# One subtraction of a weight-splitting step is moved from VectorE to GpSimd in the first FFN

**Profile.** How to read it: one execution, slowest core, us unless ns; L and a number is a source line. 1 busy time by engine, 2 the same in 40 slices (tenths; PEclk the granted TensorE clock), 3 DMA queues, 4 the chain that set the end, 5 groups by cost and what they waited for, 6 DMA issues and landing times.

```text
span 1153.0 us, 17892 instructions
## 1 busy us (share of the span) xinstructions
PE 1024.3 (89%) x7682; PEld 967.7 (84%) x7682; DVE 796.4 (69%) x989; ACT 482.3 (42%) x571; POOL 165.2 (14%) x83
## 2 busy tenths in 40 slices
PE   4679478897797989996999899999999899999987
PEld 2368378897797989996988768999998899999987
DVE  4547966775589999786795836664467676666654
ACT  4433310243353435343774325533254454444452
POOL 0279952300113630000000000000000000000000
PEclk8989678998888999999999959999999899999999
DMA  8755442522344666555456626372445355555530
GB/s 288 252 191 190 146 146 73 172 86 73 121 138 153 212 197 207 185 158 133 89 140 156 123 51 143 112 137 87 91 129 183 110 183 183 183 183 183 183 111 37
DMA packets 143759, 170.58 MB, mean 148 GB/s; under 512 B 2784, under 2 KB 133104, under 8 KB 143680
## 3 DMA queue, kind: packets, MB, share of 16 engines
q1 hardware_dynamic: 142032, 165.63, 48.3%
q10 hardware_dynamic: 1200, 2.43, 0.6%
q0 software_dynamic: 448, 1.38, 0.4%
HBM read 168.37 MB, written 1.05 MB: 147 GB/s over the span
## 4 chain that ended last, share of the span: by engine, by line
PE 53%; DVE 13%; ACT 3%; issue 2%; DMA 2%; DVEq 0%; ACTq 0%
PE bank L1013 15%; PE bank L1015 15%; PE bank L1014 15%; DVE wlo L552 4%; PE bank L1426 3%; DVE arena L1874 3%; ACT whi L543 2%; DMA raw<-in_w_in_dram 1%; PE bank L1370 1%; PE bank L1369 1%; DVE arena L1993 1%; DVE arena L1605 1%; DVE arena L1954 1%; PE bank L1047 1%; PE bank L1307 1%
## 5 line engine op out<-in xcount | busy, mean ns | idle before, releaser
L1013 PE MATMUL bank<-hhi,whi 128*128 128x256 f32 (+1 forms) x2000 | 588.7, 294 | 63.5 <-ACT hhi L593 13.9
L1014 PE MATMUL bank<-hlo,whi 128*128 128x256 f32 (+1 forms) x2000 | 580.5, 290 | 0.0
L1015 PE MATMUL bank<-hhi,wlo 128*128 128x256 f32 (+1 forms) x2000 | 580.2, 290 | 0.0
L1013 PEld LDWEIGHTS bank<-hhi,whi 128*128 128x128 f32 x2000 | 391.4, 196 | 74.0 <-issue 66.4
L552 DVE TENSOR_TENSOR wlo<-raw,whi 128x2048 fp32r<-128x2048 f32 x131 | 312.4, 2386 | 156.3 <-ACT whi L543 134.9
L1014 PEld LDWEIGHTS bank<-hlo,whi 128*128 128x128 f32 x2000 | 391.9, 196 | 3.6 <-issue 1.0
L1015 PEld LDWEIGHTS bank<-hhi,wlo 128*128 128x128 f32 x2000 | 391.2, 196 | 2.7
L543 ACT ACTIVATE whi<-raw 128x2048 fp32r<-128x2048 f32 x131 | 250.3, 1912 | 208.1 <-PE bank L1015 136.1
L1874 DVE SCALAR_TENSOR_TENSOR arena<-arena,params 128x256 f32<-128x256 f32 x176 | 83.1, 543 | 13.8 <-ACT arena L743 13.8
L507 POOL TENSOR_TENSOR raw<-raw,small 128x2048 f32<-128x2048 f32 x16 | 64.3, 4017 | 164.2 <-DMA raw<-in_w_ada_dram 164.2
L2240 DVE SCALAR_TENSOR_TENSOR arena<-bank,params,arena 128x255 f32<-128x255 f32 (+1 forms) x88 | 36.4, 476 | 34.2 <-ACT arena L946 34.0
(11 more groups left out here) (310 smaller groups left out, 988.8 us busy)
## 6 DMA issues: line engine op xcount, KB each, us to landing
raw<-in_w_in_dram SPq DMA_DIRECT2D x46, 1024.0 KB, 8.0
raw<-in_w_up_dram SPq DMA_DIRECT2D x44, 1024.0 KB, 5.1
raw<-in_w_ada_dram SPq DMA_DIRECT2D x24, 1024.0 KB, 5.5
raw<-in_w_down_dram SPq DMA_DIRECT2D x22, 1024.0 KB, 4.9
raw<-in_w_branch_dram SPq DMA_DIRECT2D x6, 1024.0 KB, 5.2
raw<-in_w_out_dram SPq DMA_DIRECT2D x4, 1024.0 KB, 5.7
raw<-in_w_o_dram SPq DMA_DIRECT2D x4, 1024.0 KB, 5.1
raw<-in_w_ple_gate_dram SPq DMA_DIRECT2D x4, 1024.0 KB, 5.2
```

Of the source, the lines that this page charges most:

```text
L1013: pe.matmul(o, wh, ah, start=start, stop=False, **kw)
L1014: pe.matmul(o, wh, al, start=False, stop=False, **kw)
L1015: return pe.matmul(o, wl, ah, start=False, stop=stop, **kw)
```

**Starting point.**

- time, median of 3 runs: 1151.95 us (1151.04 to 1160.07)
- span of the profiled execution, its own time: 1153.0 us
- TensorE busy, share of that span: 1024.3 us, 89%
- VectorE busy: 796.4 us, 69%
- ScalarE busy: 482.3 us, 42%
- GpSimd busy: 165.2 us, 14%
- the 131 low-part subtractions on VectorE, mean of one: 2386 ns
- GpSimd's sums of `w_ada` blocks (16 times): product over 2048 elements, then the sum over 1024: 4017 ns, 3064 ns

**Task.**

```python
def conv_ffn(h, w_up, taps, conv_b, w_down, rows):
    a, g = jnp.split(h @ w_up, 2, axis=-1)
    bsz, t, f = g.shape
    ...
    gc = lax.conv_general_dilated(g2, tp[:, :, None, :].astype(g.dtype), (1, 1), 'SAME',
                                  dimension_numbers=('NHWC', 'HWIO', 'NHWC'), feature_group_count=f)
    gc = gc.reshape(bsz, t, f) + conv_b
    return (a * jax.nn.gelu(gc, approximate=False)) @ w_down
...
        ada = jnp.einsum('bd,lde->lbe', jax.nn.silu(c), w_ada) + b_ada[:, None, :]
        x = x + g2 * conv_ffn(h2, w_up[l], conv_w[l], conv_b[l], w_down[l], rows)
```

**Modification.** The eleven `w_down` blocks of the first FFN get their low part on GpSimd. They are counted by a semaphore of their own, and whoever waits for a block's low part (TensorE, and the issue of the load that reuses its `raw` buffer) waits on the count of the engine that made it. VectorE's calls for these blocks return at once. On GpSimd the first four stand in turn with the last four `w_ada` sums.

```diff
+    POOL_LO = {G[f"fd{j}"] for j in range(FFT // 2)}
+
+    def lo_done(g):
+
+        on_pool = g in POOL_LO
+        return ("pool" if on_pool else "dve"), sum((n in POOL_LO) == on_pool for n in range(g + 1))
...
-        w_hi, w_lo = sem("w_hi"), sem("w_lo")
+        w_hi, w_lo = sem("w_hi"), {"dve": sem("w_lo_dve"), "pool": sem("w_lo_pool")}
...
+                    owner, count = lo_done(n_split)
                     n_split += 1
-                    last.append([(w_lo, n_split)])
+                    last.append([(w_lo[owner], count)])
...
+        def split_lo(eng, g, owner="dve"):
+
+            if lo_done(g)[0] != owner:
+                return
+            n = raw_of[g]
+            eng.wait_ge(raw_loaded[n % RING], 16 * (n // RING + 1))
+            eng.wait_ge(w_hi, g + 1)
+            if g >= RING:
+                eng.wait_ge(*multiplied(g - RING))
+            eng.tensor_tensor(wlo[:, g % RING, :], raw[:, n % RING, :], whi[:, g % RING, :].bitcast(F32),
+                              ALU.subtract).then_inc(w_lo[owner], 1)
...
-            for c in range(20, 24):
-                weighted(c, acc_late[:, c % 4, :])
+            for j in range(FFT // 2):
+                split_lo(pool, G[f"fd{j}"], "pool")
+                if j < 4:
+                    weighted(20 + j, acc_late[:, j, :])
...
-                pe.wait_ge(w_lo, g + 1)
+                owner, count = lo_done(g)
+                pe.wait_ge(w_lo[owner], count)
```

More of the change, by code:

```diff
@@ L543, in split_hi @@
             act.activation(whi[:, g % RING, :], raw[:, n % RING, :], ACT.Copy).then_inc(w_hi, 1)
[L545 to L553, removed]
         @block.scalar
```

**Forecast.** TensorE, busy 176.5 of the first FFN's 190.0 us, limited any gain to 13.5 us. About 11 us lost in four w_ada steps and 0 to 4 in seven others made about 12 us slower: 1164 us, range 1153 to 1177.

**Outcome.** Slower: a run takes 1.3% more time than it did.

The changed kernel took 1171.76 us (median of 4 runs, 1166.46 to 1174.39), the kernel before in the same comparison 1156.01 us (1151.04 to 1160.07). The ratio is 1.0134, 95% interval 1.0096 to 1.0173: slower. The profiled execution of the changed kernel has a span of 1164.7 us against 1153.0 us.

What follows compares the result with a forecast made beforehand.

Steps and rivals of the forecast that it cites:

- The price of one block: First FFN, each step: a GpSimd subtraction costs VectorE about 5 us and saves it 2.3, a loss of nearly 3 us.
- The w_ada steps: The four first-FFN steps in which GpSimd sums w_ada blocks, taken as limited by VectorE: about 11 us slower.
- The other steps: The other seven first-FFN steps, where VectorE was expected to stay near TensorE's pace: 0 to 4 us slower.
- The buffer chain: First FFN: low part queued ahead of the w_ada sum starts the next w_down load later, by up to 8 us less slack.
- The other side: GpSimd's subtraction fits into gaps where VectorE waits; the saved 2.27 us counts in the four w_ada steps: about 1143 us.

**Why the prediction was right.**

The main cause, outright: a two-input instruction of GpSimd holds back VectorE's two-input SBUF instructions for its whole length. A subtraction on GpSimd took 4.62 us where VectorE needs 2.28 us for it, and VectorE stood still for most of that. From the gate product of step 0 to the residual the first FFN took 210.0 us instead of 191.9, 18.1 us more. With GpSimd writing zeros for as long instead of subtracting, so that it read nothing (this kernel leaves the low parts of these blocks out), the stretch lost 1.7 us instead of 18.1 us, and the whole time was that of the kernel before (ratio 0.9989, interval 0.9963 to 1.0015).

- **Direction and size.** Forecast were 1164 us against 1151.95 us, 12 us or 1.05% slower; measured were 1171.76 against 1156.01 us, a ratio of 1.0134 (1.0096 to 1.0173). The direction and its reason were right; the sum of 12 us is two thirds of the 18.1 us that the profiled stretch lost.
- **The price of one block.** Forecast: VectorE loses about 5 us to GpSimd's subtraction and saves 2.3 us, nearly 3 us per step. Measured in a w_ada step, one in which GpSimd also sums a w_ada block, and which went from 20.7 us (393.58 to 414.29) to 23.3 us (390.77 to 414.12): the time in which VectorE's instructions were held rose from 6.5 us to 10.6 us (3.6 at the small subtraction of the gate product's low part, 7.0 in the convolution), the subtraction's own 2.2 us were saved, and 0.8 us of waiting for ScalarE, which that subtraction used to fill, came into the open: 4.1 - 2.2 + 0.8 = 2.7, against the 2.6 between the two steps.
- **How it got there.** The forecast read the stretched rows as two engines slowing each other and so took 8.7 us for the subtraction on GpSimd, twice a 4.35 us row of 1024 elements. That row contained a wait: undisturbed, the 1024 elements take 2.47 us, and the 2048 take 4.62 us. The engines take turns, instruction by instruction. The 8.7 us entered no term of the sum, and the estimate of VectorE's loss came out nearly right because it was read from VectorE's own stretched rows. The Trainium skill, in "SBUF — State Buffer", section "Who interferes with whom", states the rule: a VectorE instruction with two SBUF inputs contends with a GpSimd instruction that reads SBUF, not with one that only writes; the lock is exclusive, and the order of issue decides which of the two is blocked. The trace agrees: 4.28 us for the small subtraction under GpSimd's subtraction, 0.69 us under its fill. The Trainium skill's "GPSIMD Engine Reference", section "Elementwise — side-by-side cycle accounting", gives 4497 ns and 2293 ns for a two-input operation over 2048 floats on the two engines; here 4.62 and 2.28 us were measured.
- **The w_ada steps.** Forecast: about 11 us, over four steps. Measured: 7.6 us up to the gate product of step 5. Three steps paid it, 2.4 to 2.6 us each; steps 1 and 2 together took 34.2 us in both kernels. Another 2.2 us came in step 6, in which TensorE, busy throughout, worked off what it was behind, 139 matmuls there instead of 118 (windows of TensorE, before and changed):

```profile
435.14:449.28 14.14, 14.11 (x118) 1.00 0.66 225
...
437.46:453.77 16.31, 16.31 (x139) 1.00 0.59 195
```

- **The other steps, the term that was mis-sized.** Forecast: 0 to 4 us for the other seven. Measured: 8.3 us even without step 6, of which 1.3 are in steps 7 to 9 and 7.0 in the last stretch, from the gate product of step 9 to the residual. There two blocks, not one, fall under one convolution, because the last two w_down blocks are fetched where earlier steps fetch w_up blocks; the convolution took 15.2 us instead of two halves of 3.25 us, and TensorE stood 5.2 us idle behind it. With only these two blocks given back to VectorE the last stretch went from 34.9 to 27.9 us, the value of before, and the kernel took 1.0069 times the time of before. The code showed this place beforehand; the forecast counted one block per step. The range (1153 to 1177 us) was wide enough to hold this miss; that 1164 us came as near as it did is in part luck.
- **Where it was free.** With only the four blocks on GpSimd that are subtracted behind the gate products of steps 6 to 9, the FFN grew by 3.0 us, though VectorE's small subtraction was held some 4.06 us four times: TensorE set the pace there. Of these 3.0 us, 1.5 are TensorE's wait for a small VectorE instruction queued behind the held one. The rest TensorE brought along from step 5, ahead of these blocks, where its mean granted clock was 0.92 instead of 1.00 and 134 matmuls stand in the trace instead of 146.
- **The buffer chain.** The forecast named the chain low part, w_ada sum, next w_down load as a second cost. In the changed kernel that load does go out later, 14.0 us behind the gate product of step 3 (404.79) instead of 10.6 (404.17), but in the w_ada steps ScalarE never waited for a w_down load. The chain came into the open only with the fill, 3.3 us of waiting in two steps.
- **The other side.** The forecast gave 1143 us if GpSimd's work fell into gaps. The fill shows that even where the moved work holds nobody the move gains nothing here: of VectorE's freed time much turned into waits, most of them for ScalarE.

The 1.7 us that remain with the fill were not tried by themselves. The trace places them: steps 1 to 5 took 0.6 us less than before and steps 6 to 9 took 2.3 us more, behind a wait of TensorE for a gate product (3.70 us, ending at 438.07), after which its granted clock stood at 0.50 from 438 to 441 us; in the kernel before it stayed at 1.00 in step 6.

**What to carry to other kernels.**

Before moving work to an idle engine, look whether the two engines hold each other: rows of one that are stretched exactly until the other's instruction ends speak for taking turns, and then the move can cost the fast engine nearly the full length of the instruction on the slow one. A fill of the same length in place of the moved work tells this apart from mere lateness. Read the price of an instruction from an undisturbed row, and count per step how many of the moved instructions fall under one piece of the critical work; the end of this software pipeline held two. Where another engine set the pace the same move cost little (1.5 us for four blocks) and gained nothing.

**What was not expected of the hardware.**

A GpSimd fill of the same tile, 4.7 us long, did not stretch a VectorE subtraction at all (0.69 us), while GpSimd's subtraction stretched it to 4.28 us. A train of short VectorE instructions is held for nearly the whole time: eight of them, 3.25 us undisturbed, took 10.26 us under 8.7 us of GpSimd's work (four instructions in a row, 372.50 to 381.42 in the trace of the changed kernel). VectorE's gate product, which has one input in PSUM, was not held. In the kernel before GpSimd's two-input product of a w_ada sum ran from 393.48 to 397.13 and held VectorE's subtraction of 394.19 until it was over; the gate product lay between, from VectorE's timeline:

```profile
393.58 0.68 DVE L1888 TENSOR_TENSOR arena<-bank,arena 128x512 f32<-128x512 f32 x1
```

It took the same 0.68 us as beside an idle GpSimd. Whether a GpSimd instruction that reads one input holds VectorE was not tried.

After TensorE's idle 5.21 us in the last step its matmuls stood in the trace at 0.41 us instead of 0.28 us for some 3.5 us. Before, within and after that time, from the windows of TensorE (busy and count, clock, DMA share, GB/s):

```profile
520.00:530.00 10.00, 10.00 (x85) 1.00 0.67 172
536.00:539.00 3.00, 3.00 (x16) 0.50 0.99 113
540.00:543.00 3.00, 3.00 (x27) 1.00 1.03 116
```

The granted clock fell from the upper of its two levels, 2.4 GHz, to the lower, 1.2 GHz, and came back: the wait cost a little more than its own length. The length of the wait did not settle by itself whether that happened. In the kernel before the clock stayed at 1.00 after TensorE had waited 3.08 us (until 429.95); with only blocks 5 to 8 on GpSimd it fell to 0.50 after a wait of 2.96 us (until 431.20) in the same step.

* * *

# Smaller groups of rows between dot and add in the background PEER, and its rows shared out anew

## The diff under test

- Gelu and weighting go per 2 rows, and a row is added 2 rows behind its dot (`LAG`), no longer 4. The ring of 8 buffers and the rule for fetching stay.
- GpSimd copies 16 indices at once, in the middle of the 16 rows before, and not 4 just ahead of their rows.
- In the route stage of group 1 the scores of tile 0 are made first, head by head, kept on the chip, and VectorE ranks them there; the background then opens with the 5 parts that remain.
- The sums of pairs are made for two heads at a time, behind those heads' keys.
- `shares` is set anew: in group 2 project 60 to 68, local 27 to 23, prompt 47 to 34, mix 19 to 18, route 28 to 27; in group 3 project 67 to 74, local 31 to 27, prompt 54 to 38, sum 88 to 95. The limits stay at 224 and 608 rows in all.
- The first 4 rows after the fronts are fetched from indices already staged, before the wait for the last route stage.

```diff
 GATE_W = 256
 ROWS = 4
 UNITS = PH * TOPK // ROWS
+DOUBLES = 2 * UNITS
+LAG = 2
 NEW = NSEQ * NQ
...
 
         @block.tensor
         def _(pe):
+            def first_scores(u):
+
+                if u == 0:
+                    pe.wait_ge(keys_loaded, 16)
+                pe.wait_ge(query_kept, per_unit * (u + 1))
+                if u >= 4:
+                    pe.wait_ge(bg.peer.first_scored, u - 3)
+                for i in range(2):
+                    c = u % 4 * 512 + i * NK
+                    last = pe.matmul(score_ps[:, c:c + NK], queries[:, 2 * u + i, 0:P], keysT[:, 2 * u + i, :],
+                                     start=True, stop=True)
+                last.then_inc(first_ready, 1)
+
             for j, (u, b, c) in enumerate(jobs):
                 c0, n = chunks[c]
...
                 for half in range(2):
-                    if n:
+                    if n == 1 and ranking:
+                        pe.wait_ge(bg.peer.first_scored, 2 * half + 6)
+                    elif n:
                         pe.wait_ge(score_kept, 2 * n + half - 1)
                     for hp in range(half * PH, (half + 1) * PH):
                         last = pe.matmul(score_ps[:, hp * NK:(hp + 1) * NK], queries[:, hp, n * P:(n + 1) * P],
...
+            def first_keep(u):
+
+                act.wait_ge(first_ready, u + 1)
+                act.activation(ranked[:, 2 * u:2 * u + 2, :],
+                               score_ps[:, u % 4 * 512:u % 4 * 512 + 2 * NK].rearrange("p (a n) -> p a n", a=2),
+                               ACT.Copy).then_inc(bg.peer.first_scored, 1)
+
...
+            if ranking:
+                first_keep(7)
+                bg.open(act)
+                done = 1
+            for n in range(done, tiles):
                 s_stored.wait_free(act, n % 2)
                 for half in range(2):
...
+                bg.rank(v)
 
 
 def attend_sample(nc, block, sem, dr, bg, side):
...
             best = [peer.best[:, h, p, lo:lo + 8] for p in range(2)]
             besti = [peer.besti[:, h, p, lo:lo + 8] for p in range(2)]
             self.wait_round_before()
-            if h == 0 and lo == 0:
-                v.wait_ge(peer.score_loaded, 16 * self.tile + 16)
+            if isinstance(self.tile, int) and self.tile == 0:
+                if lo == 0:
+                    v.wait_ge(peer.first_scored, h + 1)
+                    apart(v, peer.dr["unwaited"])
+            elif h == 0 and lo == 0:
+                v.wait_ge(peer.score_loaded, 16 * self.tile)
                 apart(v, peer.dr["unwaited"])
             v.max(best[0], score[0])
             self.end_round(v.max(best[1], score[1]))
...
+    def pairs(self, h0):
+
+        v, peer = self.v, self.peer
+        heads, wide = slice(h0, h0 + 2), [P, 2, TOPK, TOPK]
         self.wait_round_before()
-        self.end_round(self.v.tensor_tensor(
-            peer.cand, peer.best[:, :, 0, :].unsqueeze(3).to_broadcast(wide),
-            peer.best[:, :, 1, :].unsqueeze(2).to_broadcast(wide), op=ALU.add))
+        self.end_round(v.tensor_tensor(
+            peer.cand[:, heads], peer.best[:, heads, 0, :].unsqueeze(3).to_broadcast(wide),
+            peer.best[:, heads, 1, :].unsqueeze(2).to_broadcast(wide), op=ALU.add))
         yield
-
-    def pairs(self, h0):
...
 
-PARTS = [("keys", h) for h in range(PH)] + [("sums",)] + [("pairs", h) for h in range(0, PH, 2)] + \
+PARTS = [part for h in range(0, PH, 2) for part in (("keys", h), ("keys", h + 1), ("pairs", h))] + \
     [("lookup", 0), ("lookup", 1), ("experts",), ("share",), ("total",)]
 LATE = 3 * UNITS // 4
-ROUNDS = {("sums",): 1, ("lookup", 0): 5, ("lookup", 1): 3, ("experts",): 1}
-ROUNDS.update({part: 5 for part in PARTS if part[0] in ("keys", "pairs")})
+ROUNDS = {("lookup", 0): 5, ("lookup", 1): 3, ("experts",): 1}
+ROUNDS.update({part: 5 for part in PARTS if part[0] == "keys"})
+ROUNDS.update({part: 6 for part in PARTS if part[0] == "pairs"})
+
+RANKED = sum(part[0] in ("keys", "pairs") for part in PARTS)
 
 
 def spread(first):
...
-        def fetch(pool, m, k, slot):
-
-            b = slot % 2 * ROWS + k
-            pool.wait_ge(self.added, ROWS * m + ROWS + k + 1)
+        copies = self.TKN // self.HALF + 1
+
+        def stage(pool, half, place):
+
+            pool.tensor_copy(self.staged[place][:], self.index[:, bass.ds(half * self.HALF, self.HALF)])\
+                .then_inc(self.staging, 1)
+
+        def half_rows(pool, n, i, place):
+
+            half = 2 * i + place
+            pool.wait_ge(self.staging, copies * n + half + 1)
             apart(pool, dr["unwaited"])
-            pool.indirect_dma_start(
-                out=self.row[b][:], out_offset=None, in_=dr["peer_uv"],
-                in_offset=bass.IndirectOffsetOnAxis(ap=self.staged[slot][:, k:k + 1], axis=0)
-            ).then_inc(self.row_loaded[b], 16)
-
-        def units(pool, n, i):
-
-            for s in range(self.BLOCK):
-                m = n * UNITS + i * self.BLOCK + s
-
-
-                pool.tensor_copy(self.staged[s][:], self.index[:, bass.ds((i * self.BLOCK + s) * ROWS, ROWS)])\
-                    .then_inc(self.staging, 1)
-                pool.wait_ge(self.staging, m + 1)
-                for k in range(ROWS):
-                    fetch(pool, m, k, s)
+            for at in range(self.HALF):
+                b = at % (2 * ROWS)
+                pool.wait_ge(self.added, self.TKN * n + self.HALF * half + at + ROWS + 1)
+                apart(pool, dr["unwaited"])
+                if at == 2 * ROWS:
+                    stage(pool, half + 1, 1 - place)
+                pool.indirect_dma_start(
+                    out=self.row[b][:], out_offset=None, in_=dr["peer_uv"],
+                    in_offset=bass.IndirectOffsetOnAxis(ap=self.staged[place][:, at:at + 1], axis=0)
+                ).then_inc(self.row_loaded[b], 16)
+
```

**Task objective**
Where the word "made" appears in a line of the entries, copy that line.

**Output**
**Modification.** The eleven `w_down` blocks of the first FFN get their low part on GpSimd. They are counted by a semaphore of their own, and whoever waits for a block's low part (TensorE, and the issue of the load that reuses its `raw` buffer) waits on the count of the engine that made it. VectorE's calls for these blocks return at once. On GpSimd the first four stand in turn with the last four `w_ada` sums.
**Forecast.** TensorE, busy 176.5 of the first FFN's 190.0 us, limited any gain to 13.5 us. About 11 us lost in four w_ada steps and 0 to 4 in seven others made about 12 us slower: 1164 us, range 1153 to 1177.
What follows compares the result with a forecast made beforehand.
- In the route stage of group 1 the scores of tile 0 are made first, head by head, kept on the chip, and VectorE ranks them there; the background then opens with the 5 parts that remain.
- The sums of pairs are made for two heads at a time, behind those heads' keys.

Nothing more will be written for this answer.